→ Extracted data entries:
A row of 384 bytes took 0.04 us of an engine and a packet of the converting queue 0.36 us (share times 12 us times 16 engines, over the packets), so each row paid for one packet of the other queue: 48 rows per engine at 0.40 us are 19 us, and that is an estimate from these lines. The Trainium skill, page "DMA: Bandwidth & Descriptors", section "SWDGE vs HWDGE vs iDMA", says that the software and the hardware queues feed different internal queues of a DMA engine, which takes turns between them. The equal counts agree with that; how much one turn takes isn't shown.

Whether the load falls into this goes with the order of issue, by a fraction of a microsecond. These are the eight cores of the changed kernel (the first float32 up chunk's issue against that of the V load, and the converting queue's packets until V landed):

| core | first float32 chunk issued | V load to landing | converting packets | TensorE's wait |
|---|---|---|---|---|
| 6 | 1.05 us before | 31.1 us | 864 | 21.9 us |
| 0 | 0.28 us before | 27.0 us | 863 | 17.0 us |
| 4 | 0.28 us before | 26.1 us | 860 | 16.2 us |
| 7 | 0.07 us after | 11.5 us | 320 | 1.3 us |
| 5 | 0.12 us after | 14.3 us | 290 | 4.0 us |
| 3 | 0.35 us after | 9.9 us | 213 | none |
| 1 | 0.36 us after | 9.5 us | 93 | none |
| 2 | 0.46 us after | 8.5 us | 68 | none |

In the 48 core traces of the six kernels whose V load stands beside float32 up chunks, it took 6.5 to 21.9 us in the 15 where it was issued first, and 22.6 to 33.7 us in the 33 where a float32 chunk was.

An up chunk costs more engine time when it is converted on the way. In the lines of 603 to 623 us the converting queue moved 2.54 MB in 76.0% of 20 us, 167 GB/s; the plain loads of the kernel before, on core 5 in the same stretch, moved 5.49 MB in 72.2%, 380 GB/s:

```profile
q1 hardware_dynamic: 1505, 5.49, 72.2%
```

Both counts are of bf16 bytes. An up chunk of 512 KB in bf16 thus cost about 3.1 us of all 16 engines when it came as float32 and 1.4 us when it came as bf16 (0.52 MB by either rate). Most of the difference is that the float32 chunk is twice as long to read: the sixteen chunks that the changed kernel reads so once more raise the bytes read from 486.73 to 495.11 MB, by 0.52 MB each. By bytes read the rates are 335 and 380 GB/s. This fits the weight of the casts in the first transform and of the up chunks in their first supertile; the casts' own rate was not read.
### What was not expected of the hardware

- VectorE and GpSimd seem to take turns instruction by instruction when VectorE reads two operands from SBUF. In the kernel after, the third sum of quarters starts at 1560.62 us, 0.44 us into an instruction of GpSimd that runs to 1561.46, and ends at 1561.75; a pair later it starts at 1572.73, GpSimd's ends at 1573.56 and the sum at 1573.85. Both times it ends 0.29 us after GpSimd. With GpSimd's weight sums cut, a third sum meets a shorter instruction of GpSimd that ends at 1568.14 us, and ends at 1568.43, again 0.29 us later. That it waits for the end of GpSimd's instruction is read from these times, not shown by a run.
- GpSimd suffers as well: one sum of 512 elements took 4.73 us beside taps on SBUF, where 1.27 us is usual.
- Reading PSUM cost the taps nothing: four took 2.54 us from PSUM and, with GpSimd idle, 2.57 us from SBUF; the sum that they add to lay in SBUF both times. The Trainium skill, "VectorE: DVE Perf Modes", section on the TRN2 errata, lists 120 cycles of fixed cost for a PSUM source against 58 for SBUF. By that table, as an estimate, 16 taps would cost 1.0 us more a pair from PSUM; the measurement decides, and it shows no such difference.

→ What you have to do: I would like the records restated exactly, with every line intact.

→ Task output:
A row of 384 bytes took 0.04 us of an engine and a packet of the converting queue 0.36 us (share times 12 us times 16 engines, over the packets), so each row paid for one packet of the other queue: 48 rows per engine at 0.40 us are 19 us, and that is an estimate from these lines. The Trainium skill, page "DMA: Bandwidth & Descriptors", section "SWDGE vs HWDGE vs iDMA", says that the software and the hardware queues feed different internal queues of a DMA engine, which takes turns between them. The equal counts agree with that; how much one turn takes isn't shown.

Whether the load falls into this goes with the order of issue, by a fraction of a microsecond. These are the eight cores of the changed kernel (the first float32 up chunk's issue against that of the V load, and the converting queue's packets until V landed):

| core | first float32 chunk issued | V load to landing | converting packets | TensorE's wait |
|---|---|---|---|---|
| 6 | 1.05 us before | 31.1 us | 864 | 21.9 us |
| 0 | 0.28 us before | 27.0 us | 863 | 17.0 us |
| 4 | 0.28 us before | 26.1 us | 860 | 16.2 us |
| 7 | 0.07 us after | 11.5 us | 320 | 1.3 us |
| 5 | 0.12 us after | 14.3 us | 290 | 4.0 us |
| 3 | 0.35 us after | 9.9 us | 213 | none |
| 1 | 0.36 us after | 9.5 us | 93 | none |
| 2 | 0.46 us after | 8.5 us | 68 | none |

In the 48 core traces of the six kernels whose V load stands beside float32 up chunks, it took 6.5 to 21.9 us in the 15 where it was issued first, and 22.6 to 33.7 us in the 33 where a float32 chunk was.

An up chunk costs more engine time when it is converted on the way. In the lines of 603 to 623 us the converting queue moved 2.54 MB in 76.0% of 20 us, 167 GB/s; the plain loads of the kernel before, on core 5 in the same stretch, moved 5.49 MB in 72.2%, 380 GB/s:

```profile
q1 hardware_dynamic: 1505, 5.49, 72.2%
```

Both counts are of bf16 bytes. An up chunk of 512 KB in bf16 thus cost about 3.1 us of all 16 engines when it came as float32 and 1.4 us when it came as bf16 (0.52 MB by either rate). Most of the difference is that the float32 chunk is twice as long to read: the sixteen chunks that the changed kernel reads so once more raise the bytes read from 486.73 to 495.11 MB, by 0.52 MB each. By bytes read the rates are 335 and 380 GB/s. This fits the weight of the casts in the first transform and of the up chunks in their first supertile; the casts' own rate was not read.
### What was not expected of the hardware

- VectorE and GpSimd seem to take turns instruction by instruction when VectorE reads two operands from SBUF. In the kernel after, the third sum of quarters starts at 1560.62 us, 0.44 us into an instruction of GpSimd that runs to 1561.46, and ends at 1561.75; a pair later it starts at 1572.73, GpSimd's ends at 1573.56 and the sum at 1573.85. Both times it ends 0.29 us after GpSimd. With GpSimd's weight sums cut, a third sum meets a shorter instruction of GpSimd that ends at 1568.14 us, and ends at 1568.43, again 0.29 us later. That it waits for the end of GpSimd's instruction is read from these times, not shown by a run.
- GpSimd suffers as well: one sum of 512 elements took 4.73 us beside taps on SBUF, where 1.27 us is usual.
- Reading PSUM cost the taps nothing: four took 2.54 us from PSUM and, with GpSimd idle, 2.57 us from SBUF; the sum that they add to lay in SBUF both times. The Trainium skill, "VectorE: DVE Perf Modes", section on the TRN2 errata, lists 120 cycles of fixed cost for a PSUM source against 58 for SBUF. By that table, as an estimate, 16 taps would cost 1.0 us more a pair from PSUM; the measurement decides, and it shows no such difference.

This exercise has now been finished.